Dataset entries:
=-=-=
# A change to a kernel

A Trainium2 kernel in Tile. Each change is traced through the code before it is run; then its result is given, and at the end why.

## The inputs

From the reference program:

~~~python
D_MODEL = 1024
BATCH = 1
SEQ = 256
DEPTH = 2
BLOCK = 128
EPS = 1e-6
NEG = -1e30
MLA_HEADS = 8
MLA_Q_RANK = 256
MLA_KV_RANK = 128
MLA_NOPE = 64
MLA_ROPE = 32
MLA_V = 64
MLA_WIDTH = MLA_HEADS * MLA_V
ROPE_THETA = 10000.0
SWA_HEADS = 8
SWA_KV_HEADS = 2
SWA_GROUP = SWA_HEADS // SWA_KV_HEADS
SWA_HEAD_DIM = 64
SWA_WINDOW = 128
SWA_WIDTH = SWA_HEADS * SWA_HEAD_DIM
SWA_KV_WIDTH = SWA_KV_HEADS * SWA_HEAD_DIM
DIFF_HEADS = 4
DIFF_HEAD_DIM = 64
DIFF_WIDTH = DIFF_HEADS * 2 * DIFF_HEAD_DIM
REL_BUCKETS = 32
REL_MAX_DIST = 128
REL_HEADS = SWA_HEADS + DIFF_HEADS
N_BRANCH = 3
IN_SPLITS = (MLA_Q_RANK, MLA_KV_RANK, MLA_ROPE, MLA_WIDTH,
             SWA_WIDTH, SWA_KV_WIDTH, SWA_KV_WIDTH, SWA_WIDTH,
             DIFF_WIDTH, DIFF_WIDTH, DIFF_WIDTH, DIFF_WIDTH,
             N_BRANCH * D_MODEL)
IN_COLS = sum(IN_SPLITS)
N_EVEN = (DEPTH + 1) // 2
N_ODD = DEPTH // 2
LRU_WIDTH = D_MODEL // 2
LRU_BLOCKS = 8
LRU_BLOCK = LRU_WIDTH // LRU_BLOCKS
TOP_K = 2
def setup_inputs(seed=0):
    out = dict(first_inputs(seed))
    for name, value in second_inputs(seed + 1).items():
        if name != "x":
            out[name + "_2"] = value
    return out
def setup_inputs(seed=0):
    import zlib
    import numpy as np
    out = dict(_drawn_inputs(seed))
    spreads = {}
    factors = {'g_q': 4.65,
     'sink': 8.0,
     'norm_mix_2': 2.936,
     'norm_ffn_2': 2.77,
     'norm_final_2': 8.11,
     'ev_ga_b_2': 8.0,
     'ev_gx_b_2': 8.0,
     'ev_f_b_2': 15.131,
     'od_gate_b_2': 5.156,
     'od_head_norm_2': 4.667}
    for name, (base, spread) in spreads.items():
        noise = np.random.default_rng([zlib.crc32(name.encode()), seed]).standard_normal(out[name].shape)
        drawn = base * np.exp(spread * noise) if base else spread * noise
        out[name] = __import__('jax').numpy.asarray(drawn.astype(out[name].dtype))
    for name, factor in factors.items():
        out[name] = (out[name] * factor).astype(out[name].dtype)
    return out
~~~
=-=-=
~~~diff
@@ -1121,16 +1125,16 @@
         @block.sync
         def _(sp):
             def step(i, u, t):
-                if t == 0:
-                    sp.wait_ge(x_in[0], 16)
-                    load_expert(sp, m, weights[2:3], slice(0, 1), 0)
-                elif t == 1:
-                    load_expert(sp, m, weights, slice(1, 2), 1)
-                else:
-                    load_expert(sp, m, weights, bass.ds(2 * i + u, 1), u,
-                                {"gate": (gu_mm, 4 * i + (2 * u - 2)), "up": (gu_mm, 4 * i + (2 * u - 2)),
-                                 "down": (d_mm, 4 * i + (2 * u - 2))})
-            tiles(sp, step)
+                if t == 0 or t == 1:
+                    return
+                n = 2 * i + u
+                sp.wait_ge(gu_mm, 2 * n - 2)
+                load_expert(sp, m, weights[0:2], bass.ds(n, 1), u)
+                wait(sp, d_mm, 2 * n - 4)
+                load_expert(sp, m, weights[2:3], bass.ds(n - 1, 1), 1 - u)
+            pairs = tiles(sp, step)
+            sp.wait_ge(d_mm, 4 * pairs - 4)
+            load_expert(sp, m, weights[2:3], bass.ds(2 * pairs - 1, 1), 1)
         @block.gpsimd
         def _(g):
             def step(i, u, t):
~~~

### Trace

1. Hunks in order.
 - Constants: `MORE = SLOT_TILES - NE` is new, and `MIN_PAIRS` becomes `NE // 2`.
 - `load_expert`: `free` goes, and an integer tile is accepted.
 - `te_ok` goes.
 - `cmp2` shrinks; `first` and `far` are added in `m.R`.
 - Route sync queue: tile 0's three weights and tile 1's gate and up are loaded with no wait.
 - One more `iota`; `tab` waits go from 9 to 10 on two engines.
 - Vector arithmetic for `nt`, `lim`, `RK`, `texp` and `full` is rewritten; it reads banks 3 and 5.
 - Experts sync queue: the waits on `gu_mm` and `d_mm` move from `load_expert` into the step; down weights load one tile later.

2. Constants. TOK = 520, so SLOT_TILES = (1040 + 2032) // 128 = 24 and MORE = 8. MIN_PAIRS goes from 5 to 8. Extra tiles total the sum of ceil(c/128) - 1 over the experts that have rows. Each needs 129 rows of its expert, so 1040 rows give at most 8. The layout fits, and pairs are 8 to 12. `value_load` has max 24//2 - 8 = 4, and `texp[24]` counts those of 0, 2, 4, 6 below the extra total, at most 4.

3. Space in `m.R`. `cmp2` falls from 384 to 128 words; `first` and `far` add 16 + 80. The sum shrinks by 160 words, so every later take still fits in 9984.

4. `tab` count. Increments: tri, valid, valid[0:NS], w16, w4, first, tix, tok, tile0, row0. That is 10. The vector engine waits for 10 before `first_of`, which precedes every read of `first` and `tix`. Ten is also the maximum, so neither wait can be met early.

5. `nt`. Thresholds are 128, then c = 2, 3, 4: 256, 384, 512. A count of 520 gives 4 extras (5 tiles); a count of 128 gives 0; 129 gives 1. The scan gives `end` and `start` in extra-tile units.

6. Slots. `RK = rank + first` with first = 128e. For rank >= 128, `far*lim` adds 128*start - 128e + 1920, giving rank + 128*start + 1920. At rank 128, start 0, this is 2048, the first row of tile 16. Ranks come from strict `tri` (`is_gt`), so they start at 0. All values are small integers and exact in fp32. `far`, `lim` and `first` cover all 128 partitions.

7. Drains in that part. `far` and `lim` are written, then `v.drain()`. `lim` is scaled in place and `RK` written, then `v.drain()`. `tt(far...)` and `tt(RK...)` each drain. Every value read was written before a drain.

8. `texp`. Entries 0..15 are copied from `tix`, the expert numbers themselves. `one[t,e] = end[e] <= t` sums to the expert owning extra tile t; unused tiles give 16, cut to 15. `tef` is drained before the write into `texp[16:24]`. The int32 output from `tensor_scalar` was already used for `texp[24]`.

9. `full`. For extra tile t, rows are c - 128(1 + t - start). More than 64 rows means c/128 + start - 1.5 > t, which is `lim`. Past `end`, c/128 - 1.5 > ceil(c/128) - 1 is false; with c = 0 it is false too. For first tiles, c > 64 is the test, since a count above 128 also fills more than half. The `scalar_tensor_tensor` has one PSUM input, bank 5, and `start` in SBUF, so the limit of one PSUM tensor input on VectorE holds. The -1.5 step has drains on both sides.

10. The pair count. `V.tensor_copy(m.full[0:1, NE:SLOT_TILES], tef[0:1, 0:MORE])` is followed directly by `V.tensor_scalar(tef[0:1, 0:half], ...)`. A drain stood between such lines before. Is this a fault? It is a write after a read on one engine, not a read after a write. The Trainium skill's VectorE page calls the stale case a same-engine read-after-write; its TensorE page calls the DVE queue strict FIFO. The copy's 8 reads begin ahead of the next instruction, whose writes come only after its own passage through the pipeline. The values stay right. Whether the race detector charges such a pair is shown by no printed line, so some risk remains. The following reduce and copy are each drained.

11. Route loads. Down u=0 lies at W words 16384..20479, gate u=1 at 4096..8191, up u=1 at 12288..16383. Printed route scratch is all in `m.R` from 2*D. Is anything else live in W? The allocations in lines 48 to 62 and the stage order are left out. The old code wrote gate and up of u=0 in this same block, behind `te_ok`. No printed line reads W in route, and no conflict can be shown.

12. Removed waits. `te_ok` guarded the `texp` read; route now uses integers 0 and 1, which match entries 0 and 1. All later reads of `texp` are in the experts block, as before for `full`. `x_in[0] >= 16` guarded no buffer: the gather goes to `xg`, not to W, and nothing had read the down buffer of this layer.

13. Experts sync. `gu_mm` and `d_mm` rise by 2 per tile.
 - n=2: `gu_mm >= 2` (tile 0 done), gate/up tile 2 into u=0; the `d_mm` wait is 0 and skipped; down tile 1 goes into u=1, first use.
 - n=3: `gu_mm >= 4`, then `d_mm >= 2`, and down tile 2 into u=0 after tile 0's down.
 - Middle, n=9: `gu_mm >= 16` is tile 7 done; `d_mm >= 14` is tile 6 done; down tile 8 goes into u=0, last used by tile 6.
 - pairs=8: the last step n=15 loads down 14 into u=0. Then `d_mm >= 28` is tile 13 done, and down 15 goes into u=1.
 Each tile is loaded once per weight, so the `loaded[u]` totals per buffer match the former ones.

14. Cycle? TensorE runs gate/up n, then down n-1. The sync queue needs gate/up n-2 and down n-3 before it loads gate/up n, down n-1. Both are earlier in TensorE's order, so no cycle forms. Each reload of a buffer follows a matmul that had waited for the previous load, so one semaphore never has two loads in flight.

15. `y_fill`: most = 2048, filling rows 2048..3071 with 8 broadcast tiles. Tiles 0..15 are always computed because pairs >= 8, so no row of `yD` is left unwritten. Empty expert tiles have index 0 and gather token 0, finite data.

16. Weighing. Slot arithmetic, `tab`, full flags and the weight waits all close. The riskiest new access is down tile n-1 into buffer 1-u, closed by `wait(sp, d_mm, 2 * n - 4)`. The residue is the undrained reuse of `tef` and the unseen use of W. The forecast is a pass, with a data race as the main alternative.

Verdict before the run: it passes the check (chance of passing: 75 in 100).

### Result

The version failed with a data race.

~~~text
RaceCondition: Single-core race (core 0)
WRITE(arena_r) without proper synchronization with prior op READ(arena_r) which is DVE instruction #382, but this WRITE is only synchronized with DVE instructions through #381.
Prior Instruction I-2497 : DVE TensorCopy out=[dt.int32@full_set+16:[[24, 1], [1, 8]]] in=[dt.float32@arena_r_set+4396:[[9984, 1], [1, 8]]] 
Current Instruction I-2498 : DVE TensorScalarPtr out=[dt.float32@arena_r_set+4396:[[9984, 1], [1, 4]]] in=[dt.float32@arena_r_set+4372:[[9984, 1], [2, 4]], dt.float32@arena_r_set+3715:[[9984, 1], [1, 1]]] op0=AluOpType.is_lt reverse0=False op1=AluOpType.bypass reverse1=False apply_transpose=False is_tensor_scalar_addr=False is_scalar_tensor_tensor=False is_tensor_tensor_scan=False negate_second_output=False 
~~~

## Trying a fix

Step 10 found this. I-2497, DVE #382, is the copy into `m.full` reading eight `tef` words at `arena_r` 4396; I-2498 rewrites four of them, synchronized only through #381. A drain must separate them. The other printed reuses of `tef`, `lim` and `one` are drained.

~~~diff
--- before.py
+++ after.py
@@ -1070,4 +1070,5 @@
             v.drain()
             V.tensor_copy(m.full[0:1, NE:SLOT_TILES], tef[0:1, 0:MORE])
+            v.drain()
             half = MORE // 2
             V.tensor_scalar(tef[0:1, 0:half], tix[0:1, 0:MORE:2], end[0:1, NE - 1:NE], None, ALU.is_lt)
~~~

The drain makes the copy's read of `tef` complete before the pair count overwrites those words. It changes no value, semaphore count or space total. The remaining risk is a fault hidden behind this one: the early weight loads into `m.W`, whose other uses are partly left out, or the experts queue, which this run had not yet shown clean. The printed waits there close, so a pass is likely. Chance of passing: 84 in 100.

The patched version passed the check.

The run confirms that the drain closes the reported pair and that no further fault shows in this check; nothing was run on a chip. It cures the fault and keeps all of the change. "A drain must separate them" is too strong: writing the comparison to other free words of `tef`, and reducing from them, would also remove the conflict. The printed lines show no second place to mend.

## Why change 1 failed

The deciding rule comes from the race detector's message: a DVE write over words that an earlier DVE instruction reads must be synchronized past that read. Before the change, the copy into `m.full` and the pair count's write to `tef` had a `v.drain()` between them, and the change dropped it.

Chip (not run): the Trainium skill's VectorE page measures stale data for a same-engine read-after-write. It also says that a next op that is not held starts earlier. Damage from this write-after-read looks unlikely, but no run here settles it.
=-=-=
## AIM OF THE EXERCISE
Could you return exactly the stretch of the data above that starts at the line with "be met early." and ends at the line with "in extra-tile units.", both lines included?

## ANSWER AREA
4. `tab` count. Increments: tri, valid, valid[0:NS], w16, w4, first, tix, tok, tile0, row0. That is 10. The vector engine waits for 10 before `first_of`, which precedes every read of `first` and `tix`. Ten is also the maximum, so neither wait can be met early.

5. `nt`. Thresholds are 128, then c = 2, 3, 4: 256, 384, 512. A count of 520 gives 4 extras (5 tiles); a count of 128 gives 0; 129 gives 1. The scan gives `end` and `start` in extra-tile units.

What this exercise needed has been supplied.